Provided material:
<<<<
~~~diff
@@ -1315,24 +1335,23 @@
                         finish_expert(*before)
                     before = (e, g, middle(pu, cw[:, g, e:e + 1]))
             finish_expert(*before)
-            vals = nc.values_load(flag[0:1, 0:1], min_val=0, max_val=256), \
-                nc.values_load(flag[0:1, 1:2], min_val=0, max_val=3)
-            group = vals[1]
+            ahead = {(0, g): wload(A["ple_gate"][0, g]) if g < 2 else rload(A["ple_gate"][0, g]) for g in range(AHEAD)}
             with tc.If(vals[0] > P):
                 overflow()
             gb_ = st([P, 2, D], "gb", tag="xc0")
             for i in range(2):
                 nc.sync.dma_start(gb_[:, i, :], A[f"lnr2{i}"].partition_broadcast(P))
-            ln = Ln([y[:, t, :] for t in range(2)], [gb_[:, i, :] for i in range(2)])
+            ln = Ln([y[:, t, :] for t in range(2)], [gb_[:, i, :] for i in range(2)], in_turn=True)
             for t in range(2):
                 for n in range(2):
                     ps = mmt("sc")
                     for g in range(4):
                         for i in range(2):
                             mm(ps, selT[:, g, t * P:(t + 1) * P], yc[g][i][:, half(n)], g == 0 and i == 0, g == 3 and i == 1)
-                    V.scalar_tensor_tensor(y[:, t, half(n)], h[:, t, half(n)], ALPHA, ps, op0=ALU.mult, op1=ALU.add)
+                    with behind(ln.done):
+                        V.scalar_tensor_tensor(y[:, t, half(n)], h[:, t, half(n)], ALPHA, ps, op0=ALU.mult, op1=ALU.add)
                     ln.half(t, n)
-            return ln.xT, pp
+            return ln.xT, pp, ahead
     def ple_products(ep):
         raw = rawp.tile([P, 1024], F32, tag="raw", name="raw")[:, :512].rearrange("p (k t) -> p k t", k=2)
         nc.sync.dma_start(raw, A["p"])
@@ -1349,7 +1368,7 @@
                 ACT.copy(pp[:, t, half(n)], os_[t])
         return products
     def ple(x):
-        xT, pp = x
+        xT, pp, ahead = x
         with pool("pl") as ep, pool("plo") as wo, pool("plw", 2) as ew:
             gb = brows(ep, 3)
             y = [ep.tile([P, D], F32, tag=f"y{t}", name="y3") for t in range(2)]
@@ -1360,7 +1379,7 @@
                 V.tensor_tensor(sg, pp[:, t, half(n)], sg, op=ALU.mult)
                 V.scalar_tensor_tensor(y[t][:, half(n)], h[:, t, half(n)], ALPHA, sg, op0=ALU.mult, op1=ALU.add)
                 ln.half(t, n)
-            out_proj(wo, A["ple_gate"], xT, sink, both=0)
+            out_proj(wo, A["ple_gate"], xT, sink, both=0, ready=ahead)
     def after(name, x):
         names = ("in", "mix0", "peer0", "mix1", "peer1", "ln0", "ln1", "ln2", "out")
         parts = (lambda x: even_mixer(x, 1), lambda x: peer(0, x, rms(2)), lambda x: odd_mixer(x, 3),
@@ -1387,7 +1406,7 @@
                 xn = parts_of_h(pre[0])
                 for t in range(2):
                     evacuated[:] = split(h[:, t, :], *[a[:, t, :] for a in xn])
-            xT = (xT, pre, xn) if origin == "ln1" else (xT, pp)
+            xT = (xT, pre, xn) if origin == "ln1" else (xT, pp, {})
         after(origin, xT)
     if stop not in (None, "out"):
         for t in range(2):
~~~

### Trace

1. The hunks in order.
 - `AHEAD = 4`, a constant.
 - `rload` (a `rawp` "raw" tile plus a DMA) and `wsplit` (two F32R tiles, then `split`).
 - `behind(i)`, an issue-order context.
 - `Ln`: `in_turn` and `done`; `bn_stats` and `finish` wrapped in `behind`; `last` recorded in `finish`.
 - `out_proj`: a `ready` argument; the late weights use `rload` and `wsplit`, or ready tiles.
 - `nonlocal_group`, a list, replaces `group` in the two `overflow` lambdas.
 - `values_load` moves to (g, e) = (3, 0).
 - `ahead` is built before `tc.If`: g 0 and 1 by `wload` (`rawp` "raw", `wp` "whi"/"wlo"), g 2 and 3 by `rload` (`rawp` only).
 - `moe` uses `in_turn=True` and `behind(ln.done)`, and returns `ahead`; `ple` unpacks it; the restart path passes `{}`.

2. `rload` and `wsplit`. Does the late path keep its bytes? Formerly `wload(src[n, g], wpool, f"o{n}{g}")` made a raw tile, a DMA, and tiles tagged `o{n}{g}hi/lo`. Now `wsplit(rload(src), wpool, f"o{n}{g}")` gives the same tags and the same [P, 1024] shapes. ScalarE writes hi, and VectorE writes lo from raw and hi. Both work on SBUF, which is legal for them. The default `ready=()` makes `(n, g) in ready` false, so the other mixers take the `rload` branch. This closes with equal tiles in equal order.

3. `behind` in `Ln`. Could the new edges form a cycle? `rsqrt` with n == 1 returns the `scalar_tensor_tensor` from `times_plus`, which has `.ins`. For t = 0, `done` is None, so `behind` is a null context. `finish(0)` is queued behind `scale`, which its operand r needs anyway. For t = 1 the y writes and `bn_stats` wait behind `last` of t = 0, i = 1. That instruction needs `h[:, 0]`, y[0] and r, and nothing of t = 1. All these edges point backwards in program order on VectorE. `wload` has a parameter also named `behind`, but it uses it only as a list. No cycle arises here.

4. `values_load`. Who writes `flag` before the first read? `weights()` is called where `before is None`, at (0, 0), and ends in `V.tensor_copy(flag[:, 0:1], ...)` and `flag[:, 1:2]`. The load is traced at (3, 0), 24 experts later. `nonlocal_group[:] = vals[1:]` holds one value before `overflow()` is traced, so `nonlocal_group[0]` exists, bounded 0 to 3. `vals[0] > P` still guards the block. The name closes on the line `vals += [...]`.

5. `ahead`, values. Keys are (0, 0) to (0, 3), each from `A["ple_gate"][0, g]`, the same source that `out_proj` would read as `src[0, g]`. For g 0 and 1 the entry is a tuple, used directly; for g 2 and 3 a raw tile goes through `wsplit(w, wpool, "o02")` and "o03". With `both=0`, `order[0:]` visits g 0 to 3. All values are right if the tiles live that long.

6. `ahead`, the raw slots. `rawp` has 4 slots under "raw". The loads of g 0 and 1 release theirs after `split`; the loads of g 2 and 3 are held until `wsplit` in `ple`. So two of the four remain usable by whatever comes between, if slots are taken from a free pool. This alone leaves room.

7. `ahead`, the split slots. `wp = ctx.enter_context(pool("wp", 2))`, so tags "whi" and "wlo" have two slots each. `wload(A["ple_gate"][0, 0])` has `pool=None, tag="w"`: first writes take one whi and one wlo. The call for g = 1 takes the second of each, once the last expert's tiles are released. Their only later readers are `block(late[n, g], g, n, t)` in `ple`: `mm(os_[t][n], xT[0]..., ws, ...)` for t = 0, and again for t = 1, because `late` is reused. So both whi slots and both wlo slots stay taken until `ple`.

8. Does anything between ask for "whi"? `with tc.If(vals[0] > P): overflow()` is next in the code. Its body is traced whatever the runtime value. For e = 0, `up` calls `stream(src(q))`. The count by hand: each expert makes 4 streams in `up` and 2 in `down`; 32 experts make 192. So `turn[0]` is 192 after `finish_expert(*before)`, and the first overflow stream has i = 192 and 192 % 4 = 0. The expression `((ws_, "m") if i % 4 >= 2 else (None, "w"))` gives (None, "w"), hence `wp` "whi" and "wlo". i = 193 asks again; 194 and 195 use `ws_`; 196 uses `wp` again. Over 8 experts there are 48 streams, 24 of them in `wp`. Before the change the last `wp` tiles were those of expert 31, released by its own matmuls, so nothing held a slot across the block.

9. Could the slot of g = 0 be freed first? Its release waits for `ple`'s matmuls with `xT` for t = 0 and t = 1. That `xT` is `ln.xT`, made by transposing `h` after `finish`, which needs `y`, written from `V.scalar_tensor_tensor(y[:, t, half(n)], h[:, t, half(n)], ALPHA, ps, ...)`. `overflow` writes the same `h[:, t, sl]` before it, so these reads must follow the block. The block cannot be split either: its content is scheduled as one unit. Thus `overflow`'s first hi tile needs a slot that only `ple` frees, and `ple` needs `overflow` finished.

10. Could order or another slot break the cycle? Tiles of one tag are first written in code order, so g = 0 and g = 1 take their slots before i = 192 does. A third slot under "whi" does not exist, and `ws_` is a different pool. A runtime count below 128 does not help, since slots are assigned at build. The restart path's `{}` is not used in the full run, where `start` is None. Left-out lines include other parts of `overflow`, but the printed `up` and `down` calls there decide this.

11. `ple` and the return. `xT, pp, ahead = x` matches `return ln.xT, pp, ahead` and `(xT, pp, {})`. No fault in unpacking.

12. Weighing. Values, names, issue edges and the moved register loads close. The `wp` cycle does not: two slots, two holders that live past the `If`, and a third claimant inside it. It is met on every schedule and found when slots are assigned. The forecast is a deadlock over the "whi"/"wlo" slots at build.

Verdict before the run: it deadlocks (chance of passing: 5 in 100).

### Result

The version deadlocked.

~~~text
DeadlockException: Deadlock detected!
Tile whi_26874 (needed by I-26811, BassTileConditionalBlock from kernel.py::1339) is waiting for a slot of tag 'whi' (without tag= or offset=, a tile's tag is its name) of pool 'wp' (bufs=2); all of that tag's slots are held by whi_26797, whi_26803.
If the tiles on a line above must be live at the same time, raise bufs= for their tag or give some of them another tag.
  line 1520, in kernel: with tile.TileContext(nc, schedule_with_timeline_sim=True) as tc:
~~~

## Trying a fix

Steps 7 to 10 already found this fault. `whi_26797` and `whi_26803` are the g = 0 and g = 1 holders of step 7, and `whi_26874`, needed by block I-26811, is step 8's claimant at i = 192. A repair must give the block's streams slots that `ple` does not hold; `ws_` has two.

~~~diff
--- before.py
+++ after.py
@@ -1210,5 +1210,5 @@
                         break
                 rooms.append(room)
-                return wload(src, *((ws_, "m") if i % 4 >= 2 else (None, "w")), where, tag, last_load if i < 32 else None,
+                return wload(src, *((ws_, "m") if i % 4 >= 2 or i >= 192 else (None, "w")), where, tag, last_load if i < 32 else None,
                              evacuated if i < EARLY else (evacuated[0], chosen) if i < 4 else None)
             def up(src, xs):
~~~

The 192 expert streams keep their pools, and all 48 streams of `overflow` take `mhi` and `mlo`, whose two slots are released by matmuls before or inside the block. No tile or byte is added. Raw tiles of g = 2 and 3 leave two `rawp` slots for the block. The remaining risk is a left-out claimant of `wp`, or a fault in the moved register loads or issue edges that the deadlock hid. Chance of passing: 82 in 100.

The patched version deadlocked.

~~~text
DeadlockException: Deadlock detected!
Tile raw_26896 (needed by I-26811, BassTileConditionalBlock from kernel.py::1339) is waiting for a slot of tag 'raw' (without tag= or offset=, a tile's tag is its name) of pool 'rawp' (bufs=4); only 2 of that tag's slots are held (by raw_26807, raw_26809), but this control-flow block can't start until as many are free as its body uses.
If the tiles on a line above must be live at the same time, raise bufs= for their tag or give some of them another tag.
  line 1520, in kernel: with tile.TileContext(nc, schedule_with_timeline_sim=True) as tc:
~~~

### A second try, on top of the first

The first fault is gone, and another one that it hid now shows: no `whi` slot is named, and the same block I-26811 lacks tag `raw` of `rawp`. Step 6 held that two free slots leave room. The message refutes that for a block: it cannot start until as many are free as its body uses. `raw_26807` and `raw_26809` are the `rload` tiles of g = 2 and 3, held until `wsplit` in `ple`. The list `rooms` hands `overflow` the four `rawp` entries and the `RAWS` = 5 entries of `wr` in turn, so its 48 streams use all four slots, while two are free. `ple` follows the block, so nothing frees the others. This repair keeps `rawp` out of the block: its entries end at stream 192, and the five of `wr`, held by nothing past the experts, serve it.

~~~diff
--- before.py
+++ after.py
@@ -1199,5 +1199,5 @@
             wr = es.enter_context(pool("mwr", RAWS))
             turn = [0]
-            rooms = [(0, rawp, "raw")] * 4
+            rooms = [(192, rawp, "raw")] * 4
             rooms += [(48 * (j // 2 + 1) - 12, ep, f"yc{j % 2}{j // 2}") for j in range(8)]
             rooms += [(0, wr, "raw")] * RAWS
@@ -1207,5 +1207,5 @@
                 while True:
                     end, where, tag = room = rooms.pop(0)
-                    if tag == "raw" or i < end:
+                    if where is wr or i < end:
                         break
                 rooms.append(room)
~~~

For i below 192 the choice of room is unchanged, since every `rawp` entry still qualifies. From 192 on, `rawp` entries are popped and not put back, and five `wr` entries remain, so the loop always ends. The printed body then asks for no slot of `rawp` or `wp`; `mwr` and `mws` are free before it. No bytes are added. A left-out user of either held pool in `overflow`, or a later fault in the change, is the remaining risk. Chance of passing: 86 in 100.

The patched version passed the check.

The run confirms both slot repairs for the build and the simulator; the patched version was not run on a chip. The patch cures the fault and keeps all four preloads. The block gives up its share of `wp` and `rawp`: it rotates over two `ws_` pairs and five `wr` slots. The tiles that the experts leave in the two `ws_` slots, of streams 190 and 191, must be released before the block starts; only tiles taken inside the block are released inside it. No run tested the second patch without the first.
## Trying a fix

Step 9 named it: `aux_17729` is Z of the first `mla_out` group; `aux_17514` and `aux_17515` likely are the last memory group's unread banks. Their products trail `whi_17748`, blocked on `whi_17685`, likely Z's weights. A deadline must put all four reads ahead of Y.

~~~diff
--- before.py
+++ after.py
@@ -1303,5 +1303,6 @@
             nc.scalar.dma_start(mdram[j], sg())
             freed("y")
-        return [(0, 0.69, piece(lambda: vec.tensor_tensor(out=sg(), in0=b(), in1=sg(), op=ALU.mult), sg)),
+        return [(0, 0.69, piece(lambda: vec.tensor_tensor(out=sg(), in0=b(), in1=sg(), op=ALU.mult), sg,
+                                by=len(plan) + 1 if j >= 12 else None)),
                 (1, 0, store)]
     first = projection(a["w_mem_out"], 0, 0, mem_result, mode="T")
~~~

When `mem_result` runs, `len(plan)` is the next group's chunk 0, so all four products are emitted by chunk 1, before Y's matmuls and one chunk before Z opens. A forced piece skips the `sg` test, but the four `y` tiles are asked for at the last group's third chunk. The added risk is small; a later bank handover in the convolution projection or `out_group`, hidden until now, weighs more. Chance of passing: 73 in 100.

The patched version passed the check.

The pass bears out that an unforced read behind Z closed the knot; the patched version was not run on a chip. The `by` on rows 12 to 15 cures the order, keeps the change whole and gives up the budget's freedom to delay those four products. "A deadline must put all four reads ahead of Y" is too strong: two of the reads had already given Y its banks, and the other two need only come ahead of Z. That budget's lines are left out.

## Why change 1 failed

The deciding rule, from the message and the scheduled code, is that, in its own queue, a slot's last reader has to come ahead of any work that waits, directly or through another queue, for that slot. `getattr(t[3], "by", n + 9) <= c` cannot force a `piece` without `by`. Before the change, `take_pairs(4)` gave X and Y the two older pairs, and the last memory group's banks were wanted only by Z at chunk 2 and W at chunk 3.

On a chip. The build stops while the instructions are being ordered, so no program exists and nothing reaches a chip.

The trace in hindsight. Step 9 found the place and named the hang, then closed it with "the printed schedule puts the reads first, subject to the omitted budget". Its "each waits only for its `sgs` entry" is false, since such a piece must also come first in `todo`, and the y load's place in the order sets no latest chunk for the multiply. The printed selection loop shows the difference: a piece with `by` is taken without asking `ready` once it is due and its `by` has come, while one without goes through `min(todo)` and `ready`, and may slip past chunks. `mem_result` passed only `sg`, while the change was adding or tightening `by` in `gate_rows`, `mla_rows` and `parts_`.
>>>>
Directions for this task:
Display each line of the data where "VectorE" occurs.

Output of the exercise:
2. `rload` and `wsplit`. Does the late path keep its bytes? Formerly `wload(src[n, g], wpool, f"o{n}{g}")` made a raw tile, a DMA, and tiles tagged `o{n}{g}hi/lo`. Now `wsplit(rload(src), wpool, f"o{n}{g}")` gives the same tags and the same [P, 1024] shapes. ScalarE writes hi, and VectorE writes lo from raw and hi. Both work on SBUF, which is legal for them. The default `ready=()` makes `(n, g) in ready` false, so the other mixers take the `rload` branch. This closes with equal tiles in equal order.
3. `behind` in `Ln`. Could the new edges form a cycle? `rsqrt` with n == 1 returns the `scalar_tensor_tensor` from `times_plus`, which has `.ins`. For t = 0, `done` is None, so `behind` is a null context. `finish(0)` is queued behind `scale`, which its operand r needs anyway. For t = 1 the y writes and `bn_stats` wait behind `last` of t = 0, i = 1. That instruction needs `h[:, 0]`, y[0] and r, and nothing of t = 1. All these edges point backwards in program order on VectorE. `wload` has a parameter also named `behind`, but it uses it only as a list. No cycle arises here.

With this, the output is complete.